__Task requirements__
Would you tally how many lines in the records include the word "bytes"? Reply with the number only.

__Data to process__
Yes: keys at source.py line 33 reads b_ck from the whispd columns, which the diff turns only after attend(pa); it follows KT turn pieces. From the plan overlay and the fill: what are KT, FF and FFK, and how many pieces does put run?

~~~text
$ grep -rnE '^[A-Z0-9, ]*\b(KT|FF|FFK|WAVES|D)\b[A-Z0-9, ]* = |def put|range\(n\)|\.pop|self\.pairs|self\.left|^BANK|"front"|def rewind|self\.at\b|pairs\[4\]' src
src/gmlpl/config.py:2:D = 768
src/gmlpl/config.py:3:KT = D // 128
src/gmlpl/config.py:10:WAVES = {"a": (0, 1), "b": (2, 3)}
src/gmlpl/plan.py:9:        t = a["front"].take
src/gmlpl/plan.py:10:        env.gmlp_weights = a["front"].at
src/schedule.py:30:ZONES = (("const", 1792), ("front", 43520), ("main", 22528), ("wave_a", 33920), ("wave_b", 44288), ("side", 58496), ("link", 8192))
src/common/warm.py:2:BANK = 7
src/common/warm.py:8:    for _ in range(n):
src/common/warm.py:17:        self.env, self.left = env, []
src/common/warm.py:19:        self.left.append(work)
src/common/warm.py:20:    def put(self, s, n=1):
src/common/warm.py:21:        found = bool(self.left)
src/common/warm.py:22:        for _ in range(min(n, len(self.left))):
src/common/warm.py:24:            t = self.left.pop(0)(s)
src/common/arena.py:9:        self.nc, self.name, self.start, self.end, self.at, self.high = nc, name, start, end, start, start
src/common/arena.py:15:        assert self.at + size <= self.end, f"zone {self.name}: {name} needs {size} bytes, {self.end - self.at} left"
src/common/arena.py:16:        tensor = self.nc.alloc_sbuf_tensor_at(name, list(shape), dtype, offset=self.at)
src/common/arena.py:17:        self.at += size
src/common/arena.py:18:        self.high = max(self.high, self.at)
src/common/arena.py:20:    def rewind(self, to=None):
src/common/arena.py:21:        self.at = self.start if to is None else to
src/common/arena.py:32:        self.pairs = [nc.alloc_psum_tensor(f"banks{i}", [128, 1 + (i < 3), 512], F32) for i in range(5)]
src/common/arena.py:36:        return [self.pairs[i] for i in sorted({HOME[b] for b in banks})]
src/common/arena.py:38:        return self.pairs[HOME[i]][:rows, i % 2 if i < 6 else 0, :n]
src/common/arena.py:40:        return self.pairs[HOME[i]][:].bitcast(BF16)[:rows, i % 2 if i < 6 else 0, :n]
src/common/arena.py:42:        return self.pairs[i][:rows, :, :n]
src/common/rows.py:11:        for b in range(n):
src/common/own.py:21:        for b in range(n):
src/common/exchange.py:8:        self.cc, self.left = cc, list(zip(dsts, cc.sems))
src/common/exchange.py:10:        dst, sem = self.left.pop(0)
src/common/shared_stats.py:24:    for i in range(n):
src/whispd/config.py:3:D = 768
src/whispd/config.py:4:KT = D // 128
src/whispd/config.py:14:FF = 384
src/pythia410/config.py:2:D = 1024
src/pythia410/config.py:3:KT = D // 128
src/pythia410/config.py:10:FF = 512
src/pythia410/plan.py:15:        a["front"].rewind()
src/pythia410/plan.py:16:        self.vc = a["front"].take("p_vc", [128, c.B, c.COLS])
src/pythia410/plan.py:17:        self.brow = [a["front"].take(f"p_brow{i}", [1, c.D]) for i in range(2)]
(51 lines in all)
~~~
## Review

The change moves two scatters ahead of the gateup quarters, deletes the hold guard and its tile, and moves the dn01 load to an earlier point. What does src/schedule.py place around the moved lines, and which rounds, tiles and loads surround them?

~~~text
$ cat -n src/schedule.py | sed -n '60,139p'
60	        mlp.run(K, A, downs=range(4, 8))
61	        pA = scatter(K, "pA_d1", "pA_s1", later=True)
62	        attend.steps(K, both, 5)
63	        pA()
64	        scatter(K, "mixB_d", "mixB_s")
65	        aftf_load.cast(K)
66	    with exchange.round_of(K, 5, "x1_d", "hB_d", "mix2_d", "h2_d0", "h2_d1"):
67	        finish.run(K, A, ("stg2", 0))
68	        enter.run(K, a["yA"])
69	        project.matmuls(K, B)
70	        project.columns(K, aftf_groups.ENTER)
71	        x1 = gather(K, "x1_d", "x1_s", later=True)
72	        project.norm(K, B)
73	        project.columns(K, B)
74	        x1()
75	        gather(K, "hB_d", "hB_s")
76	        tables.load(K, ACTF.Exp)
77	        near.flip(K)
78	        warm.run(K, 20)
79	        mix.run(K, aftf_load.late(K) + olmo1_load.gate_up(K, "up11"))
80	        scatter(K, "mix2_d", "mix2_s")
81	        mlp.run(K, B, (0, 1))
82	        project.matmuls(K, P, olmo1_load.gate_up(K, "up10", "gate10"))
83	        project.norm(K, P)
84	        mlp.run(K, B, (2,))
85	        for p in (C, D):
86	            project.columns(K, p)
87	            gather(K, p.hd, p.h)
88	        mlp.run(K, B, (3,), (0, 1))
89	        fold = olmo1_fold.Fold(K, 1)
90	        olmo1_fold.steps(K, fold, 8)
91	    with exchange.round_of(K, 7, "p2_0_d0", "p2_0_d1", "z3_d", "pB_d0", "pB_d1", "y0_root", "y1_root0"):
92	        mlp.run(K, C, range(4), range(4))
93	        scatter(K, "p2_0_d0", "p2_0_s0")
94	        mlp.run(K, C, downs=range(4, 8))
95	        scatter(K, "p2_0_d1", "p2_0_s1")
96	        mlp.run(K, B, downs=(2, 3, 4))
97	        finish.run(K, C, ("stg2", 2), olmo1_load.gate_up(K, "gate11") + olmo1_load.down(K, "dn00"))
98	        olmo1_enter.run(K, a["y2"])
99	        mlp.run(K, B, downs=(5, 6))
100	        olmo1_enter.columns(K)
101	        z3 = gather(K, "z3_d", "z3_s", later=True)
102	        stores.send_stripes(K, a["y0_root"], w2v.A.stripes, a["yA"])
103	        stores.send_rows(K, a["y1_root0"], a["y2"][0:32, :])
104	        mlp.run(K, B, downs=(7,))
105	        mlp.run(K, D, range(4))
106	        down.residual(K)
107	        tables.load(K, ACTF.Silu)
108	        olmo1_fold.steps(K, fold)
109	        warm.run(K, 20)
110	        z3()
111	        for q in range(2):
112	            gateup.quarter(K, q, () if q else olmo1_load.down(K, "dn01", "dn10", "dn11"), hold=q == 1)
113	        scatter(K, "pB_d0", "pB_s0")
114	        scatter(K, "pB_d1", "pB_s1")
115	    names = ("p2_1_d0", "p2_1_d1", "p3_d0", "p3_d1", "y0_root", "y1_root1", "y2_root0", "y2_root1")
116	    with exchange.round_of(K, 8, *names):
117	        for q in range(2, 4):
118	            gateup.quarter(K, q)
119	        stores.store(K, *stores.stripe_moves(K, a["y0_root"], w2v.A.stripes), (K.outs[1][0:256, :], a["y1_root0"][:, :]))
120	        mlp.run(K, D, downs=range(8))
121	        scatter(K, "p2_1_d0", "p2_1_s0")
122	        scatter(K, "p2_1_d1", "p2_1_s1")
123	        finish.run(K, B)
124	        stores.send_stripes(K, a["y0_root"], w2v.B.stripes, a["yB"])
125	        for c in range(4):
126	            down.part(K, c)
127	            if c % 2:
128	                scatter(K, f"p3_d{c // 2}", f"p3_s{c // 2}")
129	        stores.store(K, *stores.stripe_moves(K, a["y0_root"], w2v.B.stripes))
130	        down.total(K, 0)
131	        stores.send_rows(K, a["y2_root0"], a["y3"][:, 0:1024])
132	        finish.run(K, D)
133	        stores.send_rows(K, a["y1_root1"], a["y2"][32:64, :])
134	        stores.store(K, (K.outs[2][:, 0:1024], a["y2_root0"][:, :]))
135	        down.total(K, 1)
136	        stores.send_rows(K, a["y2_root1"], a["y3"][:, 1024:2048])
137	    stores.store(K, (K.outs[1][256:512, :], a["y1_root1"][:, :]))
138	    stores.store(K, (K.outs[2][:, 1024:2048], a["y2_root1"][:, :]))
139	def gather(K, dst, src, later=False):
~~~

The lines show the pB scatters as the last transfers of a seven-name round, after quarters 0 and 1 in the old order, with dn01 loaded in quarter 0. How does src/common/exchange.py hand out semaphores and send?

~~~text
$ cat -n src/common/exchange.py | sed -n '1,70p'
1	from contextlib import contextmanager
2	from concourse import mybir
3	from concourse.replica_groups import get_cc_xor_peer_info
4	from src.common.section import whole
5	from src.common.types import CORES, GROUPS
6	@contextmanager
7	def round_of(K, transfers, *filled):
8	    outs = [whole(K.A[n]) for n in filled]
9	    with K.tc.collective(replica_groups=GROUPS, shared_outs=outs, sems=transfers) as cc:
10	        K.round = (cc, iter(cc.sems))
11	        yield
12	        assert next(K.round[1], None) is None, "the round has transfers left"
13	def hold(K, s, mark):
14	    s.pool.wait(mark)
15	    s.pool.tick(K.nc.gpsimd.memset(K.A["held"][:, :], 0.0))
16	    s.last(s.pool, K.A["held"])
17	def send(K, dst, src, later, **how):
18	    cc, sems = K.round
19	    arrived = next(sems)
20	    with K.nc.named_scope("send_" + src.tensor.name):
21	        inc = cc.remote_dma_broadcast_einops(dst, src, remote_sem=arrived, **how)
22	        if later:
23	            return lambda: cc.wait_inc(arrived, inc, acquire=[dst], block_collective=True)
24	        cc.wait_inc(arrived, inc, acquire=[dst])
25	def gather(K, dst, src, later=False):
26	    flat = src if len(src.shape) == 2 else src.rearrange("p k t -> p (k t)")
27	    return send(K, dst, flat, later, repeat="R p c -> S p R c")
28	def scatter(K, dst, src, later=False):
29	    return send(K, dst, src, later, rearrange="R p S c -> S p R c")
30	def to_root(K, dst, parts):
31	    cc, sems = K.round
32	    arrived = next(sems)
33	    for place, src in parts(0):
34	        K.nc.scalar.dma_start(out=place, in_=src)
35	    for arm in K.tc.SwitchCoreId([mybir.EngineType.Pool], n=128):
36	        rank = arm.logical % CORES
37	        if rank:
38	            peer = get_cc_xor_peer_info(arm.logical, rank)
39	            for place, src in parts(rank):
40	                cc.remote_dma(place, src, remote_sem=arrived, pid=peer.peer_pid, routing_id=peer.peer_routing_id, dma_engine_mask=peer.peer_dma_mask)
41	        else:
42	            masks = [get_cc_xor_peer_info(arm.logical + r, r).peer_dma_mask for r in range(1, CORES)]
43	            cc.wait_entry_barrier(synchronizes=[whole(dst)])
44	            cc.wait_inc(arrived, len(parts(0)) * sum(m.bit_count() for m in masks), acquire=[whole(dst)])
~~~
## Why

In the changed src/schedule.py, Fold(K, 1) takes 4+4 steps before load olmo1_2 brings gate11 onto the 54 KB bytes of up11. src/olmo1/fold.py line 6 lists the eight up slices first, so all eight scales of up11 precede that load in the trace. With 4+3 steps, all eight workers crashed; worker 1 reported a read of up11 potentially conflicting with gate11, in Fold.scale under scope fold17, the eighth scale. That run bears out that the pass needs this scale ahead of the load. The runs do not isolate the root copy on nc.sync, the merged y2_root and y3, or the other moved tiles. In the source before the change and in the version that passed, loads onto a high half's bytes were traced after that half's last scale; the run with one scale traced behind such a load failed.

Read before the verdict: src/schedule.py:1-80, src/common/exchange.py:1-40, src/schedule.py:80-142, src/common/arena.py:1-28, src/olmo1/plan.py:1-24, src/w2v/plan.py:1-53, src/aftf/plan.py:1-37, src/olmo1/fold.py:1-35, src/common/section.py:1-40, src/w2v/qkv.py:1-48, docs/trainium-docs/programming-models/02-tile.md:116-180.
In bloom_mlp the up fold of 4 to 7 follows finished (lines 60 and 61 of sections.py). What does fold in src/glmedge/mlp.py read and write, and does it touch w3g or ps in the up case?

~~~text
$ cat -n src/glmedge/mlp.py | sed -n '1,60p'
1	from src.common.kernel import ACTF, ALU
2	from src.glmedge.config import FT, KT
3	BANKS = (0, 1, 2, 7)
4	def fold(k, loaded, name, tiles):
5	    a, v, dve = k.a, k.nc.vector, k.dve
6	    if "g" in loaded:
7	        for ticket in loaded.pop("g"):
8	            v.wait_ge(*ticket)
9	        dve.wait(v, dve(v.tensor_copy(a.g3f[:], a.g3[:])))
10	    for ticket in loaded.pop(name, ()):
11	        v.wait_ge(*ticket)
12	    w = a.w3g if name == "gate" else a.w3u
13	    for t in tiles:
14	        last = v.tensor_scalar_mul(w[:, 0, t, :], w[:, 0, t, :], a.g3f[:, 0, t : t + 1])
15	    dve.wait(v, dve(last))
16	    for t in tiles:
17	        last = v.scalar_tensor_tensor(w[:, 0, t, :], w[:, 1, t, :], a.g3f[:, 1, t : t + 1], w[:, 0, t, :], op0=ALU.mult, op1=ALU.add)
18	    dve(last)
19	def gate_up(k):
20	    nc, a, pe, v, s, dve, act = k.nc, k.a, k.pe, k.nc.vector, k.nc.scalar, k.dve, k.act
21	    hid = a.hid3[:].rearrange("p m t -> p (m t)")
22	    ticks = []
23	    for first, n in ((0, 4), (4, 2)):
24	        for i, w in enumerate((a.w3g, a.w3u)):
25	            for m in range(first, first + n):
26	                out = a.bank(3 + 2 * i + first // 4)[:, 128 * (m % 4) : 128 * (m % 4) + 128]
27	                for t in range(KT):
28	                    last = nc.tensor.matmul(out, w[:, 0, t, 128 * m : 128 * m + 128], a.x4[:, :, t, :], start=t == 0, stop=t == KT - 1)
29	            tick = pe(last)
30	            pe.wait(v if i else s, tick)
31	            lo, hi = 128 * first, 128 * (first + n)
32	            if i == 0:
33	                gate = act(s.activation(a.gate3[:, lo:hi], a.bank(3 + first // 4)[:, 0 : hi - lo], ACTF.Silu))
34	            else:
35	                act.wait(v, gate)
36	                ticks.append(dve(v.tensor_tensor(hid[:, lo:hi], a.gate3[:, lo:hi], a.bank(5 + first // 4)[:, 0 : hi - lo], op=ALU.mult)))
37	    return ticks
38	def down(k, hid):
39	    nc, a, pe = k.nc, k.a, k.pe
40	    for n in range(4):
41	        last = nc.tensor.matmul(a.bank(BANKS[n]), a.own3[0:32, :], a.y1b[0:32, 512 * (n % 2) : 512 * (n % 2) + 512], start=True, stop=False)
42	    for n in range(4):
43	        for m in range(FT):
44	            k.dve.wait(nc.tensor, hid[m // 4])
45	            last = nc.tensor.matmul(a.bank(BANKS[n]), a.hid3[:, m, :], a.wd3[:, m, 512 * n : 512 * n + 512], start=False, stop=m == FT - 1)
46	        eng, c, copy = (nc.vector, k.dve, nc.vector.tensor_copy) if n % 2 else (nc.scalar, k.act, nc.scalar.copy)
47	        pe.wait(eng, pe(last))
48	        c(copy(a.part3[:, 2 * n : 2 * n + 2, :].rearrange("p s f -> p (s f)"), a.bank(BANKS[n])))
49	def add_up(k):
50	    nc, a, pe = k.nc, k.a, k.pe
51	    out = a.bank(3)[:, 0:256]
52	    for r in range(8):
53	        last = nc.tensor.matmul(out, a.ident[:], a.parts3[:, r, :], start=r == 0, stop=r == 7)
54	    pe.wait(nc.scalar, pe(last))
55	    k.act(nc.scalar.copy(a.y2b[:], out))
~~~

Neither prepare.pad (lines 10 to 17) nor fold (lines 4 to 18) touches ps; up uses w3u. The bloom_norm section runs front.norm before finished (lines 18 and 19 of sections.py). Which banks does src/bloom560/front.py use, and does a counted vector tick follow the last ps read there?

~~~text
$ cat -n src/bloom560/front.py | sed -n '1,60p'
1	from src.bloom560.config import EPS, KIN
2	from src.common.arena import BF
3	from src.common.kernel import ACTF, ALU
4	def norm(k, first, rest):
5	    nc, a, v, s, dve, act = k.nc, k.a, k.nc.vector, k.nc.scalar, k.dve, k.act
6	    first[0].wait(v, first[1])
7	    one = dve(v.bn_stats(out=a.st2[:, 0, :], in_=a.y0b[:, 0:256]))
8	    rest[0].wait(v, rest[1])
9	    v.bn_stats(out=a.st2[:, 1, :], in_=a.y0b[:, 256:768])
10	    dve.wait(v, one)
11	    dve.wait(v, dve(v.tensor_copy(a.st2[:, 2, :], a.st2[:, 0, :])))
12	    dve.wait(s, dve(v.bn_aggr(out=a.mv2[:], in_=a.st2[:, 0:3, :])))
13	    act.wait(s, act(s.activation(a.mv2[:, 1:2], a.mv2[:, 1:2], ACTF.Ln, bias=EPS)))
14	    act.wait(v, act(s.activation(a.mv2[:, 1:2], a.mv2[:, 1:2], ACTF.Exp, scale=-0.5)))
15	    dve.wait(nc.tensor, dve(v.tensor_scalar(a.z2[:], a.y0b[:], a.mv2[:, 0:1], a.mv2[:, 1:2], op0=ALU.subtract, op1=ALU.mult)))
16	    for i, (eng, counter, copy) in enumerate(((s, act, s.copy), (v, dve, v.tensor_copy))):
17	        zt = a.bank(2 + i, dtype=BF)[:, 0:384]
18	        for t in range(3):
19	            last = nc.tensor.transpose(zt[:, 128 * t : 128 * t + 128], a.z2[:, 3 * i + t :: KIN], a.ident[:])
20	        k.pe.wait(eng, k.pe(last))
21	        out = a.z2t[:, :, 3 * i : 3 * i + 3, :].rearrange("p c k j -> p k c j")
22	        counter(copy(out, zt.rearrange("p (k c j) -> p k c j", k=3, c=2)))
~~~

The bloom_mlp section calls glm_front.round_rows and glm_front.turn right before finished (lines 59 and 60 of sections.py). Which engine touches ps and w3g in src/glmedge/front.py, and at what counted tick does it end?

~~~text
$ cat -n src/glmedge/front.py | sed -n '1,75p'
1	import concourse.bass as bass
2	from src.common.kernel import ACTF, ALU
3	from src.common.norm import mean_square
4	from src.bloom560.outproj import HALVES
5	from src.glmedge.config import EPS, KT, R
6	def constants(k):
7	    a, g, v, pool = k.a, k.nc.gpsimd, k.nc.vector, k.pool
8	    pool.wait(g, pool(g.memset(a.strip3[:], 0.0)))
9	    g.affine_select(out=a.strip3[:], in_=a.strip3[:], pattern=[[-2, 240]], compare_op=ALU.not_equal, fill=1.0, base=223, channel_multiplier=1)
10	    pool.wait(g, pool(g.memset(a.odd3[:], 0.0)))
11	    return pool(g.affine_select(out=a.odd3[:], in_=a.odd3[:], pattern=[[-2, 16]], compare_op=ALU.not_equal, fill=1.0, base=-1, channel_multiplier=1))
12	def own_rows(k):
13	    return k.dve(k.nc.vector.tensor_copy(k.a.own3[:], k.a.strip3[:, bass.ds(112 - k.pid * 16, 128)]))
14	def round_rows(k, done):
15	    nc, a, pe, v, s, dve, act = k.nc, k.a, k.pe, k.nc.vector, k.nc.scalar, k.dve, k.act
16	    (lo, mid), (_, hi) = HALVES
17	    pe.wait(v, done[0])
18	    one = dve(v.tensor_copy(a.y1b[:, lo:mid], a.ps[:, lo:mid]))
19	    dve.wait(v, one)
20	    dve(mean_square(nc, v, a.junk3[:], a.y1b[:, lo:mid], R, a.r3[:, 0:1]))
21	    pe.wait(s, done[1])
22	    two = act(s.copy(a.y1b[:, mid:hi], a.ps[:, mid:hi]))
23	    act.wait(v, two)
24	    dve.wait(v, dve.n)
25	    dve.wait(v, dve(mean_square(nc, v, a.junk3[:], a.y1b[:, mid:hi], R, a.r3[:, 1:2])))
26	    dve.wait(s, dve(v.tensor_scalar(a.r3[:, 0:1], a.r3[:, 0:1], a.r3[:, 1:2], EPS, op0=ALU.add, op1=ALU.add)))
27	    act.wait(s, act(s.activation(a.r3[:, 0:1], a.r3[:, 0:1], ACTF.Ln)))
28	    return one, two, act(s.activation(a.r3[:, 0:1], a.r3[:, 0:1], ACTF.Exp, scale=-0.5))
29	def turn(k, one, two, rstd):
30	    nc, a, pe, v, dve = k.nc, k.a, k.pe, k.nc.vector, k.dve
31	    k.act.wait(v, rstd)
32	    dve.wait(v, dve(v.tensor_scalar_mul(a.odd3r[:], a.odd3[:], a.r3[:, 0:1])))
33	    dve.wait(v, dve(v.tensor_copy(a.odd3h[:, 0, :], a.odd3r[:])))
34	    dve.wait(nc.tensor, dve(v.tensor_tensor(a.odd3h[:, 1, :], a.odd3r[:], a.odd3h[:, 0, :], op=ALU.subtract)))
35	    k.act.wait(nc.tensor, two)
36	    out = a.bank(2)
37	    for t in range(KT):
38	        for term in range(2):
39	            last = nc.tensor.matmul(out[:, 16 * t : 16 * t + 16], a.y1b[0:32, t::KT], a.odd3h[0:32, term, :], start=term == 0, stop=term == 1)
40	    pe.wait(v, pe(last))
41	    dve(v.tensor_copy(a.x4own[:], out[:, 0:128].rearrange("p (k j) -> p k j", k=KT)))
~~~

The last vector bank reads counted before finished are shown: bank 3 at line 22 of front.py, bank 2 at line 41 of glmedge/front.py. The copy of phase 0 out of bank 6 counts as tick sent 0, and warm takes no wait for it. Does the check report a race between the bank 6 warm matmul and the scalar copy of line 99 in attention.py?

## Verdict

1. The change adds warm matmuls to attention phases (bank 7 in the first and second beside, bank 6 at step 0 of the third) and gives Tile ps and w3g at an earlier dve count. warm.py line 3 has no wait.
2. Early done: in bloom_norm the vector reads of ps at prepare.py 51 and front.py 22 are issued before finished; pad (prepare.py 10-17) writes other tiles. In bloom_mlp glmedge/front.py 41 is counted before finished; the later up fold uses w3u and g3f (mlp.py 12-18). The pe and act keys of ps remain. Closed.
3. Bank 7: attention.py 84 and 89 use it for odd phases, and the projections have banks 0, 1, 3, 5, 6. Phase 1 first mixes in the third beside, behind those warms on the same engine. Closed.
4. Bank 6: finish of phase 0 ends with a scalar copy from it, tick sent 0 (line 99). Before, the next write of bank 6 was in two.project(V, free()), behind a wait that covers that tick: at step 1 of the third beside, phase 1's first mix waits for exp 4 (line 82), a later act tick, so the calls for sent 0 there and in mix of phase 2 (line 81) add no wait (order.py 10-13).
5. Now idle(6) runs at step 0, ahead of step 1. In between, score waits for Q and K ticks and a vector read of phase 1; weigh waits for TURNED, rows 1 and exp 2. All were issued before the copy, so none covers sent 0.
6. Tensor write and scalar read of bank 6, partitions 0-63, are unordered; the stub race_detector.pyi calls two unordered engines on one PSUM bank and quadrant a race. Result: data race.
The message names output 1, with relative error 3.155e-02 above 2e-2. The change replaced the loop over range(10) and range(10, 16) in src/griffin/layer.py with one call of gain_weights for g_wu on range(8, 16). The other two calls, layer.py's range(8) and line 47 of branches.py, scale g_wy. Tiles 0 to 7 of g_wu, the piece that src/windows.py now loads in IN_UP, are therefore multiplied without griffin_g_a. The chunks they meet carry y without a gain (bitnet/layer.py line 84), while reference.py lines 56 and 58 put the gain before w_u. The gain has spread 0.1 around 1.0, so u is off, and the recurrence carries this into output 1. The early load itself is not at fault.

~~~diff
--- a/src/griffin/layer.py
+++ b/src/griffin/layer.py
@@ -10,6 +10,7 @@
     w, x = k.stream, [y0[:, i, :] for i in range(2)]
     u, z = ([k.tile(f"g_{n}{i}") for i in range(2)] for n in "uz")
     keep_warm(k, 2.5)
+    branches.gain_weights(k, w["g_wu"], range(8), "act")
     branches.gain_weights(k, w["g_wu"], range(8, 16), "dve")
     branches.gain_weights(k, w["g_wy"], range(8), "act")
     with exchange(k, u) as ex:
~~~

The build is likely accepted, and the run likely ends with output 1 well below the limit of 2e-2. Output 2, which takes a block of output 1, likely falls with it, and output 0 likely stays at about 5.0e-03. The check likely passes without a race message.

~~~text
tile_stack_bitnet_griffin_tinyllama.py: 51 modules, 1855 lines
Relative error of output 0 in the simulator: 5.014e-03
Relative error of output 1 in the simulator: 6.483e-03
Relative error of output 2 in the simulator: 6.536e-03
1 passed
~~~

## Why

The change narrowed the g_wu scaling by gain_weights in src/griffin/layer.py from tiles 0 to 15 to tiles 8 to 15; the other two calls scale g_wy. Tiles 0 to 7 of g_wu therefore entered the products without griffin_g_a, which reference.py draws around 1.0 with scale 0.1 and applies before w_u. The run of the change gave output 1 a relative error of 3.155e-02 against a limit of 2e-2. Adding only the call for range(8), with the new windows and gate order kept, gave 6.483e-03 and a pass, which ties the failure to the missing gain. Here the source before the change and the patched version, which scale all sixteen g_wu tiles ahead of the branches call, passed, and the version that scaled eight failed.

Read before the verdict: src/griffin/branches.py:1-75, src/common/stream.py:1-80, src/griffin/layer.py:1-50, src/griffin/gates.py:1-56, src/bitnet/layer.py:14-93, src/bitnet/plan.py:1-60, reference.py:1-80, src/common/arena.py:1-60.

__Task solution__
2